**** Input

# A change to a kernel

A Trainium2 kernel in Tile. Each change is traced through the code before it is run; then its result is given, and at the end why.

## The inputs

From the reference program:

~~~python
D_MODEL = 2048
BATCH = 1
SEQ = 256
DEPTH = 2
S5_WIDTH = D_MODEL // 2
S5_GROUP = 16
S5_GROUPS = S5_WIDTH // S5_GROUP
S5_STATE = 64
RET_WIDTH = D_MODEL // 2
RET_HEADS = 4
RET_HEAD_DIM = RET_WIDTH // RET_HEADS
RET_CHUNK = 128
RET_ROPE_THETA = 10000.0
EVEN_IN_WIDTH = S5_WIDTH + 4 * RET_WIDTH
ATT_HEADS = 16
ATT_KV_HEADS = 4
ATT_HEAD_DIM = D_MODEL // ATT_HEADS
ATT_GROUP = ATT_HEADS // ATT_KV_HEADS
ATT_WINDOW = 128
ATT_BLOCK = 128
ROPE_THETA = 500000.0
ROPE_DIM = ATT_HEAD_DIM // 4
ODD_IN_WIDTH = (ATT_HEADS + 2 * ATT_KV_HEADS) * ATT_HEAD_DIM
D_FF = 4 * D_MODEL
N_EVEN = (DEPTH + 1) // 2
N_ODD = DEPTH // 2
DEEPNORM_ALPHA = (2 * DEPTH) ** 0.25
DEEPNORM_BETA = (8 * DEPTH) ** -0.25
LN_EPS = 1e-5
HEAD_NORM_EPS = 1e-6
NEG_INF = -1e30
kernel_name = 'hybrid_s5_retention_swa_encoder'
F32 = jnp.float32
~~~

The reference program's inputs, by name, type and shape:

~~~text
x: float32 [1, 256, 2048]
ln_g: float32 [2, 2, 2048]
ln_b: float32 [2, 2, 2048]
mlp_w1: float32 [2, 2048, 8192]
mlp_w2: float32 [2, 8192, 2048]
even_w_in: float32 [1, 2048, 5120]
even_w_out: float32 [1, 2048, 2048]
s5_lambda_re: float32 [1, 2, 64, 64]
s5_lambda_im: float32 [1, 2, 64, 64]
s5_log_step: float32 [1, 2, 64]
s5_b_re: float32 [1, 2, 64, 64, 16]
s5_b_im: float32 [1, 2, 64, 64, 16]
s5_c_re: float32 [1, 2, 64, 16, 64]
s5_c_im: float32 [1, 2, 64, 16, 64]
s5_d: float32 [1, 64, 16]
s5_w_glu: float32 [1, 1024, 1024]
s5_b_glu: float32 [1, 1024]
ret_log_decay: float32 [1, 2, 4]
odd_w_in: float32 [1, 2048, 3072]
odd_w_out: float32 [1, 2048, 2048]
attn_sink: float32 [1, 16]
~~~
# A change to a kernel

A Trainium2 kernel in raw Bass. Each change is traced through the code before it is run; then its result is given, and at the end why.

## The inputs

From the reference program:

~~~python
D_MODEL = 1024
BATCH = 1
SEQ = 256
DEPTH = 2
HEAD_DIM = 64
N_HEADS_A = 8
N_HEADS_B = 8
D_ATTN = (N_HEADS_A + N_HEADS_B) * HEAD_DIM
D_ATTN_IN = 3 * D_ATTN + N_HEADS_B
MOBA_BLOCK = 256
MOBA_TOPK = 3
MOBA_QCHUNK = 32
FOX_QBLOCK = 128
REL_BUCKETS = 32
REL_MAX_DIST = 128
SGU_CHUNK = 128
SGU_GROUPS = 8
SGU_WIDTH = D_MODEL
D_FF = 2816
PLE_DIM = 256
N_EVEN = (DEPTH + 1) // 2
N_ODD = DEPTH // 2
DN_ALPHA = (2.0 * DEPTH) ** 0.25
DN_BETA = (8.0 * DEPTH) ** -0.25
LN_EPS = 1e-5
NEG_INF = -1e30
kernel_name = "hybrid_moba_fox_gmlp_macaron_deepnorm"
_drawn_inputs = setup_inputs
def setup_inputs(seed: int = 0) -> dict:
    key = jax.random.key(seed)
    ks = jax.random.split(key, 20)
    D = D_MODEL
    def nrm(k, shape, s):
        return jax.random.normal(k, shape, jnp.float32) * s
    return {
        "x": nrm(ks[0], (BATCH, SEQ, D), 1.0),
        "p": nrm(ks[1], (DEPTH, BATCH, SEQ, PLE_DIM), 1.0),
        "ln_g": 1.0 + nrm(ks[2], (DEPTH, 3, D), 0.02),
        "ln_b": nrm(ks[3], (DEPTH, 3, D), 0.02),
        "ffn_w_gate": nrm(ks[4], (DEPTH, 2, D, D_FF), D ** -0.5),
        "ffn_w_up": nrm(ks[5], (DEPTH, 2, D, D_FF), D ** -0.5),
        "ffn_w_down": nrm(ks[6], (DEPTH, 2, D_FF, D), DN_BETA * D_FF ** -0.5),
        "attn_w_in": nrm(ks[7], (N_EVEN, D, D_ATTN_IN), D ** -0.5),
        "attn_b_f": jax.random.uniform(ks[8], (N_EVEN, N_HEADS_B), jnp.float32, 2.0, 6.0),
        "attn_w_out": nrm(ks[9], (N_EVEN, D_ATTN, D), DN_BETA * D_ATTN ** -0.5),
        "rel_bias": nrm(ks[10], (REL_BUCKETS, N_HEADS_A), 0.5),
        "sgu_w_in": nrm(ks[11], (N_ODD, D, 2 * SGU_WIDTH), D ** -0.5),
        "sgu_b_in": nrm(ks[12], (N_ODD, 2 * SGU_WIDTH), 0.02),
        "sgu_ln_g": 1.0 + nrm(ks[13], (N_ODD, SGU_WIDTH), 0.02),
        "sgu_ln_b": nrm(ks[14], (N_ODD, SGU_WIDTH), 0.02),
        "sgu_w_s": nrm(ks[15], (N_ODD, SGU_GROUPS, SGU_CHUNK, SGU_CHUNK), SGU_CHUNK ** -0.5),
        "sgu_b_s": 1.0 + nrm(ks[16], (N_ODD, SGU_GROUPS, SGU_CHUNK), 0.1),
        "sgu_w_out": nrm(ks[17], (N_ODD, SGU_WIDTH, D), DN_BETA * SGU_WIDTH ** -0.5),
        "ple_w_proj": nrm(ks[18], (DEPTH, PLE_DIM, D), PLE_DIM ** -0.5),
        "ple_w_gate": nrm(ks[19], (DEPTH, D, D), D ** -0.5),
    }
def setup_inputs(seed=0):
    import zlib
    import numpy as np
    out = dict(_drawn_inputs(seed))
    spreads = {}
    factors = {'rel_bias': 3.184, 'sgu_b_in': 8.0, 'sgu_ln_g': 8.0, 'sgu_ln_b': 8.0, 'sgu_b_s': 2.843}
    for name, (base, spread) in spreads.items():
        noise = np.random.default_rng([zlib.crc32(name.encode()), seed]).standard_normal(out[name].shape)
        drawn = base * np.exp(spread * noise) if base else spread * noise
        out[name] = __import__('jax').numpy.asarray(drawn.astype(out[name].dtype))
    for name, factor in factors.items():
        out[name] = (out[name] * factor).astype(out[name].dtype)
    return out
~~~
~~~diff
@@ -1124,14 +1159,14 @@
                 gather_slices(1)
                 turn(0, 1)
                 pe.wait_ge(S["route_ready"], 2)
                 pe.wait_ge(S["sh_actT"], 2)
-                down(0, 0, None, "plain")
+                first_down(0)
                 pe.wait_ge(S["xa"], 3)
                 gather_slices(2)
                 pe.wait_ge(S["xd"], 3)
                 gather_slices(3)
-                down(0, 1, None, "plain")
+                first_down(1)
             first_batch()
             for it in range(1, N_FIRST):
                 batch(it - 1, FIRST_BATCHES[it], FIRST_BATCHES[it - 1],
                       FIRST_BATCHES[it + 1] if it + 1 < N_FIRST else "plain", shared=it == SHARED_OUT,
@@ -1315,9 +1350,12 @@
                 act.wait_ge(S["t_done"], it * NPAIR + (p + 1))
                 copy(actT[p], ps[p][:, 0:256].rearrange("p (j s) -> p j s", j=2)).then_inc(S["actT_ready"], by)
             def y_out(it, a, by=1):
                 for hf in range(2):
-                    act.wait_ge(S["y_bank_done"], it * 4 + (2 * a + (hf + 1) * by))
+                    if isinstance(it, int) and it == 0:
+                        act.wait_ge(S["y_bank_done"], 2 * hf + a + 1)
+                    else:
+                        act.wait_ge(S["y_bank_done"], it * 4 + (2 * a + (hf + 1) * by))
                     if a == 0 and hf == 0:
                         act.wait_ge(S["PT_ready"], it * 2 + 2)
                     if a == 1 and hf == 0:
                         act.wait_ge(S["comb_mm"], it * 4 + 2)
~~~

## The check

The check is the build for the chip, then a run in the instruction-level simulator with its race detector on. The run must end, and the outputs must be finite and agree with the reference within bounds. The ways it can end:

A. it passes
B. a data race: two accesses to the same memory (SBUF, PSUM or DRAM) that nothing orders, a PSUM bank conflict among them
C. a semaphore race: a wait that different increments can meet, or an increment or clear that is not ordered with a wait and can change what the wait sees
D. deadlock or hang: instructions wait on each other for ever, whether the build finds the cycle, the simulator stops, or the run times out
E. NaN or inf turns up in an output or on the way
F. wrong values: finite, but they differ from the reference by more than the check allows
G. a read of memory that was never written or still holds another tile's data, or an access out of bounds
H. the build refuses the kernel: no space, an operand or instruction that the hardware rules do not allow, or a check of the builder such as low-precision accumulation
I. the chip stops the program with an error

********

*Exercise details*.
Copy out every line in the records where the word "data" is found.

*Task result*.
B. a data race: two accesses to the same memory (SBUF, PSUM or DRAM) that nothing orders, a PSUM bank conflict among them
G. a read of memory that was never written or still holds another tile's data, or an access out of bounds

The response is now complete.